■ WHAT TO DO ■
Gather all lines in the records below that include the word "waited".

■ EXERCISE INPUTS ■

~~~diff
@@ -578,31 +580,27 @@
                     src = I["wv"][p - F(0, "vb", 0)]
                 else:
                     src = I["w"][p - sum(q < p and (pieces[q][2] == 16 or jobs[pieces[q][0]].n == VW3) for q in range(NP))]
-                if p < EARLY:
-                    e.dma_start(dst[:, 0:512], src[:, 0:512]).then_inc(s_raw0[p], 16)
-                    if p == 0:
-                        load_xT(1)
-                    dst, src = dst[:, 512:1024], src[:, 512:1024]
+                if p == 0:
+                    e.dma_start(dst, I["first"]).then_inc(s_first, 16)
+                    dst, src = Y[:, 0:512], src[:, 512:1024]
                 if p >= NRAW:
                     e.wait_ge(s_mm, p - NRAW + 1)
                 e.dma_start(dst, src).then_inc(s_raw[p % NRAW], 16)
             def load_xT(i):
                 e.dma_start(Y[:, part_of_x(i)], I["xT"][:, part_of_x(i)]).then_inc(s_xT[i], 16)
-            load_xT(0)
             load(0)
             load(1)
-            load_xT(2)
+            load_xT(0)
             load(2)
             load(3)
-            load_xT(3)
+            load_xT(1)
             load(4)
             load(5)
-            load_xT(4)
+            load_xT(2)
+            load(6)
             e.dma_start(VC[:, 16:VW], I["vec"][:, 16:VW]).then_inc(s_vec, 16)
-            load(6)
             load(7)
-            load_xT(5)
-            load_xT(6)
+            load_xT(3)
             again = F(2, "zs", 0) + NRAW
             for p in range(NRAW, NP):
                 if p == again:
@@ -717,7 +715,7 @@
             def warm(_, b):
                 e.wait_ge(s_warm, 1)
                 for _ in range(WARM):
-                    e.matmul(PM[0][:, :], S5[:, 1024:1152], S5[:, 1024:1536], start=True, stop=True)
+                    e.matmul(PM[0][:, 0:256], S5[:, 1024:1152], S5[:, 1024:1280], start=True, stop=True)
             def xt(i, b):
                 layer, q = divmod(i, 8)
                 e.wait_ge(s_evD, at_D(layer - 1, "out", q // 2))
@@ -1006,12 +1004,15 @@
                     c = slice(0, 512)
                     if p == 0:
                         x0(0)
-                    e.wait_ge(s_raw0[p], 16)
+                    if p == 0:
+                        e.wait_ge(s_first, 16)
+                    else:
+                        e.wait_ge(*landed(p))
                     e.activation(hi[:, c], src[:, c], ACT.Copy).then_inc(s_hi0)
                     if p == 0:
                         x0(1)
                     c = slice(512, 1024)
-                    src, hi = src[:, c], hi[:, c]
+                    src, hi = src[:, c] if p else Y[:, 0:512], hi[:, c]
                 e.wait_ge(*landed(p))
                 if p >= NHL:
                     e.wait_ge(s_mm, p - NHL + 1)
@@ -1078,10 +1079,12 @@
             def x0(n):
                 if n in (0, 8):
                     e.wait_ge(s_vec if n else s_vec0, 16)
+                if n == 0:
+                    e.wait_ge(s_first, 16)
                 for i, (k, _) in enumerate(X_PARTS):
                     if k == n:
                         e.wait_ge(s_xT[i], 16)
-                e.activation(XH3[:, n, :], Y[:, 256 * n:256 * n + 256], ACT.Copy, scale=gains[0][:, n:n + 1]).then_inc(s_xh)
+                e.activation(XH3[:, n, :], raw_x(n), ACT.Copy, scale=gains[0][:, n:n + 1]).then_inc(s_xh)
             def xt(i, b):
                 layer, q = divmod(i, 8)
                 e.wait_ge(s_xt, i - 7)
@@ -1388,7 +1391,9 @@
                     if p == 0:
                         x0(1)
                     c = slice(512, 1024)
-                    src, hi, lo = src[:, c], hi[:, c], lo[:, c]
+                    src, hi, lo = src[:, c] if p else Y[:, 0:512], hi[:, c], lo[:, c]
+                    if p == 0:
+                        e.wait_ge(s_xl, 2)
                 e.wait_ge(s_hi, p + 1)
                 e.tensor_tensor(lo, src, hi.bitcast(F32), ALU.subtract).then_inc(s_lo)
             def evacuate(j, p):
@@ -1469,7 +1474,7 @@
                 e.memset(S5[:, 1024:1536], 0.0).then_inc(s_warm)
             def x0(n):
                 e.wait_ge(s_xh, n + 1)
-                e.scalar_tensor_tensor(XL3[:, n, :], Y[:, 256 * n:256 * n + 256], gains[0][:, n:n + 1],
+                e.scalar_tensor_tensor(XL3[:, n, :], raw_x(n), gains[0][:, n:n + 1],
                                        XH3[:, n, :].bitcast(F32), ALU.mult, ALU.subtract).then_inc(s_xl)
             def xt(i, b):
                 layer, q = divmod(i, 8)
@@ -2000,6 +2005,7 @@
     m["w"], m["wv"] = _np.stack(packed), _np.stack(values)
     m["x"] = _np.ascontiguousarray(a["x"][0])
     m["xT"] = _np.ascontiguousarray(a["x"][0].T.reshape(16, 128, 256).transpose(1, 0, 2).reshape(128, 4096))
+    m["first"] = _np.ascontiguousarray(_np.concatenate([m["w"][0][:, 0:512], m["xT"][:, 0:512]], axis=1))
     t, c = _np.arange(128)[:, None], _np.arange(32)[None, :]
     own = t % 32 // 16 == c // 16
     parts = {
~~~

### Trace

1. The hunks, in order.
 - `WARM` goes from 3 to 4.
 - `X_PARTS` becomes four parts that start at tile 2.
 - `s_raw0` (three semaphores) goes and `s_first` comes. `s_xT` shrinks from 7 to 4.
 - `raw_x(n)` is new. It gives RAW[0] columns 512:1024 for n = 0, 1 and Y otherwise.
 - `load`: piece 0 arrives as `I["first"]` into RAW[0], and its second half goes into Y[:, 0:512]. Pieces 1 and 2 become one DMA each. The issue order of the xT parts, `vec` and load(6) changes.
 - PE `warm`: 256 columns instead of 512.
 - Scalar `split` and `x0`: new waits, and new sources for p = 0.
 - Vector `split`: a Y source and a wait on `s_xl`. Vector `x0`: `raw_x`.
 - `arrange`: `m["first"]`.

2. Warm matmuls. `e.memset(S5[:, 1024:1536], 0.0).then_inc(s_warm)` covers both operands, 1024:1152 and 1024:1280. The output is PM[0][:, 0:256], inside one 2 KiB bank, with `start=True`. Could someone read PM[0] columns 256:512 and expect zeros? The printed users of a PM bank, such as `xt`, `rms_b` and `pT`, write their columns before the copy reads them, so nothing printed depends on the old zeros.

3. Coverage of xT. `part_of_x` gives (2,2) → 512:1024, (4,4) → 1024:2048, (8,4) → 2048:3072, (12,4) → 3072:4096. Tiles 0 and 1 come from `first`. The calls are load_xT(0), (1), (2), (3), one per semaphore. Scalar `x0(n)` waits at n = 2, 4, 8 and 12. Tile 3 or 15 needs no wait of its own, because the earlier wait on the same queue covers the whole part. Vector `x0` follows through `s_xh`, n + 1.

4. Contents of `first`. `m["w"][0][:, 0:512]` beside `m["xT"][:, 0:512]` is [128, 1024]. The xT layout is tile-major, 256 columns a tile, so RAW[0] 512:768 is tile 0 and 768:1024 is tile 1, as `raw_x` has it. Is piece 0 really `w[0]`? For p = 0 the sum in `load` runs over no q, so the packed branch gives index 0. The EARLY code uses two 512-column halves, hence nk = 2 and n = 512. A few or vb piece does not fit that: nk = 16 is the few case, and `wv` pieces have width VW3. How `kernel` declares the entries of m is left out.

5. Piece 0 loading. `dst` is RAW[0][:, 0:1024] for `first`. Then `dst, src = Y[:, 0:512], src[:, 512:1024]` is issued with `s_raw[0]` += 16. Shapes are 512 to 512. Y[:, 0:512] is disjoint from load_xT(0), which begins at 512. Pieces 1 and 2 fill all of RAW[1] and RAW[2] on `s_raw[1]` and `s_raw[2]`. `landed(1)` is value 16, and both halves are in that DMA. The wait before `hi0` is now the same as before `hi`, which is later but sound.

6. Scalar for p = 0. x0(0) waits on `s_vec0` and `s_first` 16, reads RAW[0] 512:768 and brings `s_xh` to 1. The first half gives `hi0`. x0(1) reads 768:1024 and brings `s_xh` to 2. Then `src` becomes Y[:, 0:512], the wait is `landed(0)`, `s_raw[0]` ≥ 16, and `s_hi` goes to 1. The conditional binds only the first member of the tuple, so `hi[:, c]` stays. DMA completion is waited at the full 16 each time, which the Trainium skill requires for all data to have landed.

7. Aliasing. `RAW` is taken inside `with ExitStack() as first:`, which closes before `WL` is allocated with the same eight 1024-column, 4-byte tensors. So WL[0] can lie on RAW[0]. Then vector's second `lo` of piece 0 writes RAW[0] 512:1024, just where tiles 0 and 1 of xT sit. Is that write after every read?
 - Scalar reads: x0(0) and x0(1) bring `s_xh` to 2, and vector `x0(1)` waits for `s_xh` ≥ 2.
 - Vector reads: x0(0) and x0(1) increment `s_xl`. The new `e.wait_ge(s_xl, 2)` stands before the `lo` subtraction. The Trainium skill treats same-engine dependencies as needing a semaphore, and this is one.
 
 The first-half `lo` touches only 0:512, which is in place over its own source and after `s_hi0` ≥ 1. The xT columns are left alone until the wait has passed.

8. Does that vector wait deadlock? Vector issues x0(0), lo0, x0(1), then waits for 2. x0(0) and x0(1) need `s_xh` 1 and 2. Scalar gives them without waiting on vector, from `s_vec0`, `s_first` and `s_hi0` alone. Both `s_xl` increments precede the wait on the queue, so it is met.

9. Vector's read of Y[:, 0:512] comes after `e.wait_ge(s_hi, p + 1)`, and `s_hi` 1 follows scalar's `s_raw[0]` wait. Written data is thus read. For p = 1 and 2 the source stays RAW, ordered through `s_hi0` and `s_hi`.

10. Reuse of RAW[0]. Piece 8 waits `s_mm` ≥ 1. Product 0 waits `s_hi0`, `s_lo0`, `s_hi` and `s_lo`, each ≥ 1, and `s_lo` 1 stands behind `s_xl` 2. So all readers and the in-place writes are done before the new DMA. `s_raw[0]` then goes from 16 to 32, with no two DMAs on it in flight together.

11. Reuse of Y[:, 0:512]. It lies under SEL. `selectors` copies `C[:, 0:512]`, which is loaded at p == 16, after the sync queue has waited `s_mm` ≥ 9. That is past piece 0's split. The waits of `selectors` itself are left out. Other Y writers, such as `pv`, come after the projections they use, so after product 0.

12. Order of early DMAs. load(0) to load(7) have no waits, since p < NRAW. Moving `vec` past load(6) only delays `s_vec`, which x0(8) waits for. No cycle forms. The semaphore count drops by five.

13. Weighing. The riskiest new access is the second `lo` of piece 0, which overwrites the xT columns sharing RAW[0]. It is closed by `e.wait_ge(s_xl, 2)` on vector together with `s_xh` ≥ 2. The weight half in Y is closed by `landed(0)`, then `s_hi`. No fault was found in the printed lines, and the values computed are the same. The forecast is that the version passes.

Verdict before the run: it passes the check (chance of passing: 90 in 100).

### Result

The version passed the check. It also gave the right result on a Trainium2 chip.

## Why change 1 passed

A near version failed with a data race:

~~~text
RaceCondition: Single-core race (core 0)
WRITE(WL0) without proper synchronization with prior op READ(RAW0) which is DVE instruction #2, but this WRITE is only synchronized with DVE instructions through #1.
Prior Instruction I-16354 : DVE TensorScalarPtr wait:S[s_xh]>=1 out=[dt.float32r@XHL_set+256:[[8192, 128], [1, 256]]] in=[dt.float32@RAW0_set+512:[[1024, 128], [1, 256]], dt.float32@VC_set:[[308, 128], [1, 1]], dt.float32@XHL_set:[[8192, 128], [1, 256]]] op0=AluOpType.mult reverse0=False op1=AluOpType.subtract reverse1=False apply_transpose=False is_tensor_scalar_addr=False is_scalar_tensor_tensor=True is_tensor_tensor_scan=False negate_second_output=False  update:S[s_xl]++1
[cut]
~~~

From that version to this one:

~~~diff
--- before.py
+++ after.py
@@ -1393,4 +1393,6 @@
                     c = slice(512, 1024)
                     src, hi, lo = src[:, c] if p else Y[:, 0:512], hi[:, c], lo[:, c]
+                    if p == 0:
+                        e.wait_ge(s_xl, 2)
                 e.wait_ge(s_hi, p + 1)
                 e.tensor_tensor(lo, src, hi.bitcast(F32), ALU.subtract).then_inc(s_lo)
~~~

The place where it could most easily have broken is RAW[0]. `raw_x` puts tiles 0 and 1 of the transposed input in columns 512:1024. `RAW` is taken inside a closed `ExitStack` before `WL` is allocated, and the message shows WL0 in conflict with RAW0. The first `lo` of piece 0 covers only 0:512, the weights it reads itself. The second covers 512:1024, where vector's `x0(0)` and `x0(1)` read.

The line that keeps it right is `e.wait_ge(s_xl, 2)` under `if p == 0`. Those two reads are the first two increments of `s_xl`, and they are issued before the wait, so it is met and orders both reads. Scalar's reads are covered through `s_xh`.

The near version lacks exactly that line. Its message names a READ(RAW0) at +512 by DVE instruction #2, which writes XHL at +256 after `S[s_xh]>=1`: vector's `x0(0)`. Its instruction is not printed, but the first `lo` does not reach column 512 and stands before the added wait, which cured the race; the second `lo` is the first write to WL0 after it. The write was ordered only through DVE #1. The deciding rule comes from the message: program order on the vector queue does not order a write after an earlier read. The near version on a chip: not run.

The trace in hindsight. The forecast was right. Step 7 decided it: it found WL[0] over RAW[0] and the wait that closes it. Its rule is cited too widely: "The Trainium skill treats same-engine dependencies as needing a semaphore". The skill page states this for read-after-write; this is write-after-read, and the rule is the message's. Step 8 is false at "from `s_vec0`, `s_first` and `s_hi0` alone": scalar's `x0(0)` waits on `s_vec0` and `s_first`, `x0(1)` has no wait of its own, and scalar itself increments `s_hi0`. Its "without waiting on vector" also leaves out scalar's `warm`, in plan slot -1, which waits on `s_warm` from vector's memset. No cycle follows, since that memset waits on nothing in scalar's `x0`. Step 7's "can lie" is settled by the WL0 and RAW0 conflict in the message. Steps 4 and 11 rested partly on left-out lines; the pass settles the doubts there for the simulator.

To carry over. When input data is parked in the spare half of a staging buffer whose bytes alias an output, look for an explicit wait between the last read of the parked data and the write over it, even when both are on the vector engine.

■ YOUR SOLUTION ■
6. Scalar for p = 0. x0(0) waits on `s_vec0` and `s_first` 16, reads RAW[0] 512:768 and brings `s_xh` to 1. The first half gives `hi0`. x0(1) reads 768:1024 and brings `s_xh` to 2. Then `src` becomes Y[:, 0:512], the wait is `landed(0)`, `s_raw[0]` ≥ 16, and `s_hi` goes to 1. The conditional binds only the first member of the tuple, so `hi[:, c]` stays. DMA completion is waited at the full 16 each time, which the Trainium skill requires for all data to have landed.
11. Reuse of Y[:, 0:512]. It lies under SEL. `selectors` copies `C[:, 0:512]`, which is loaded at p == 16, after the sync queue has waited `s_mm` ≥ 9. That is past piece 0's split. The waits of `selectors` itself are left out. Other Y writers, such as `pv`, come after the projections they use, so after product 0.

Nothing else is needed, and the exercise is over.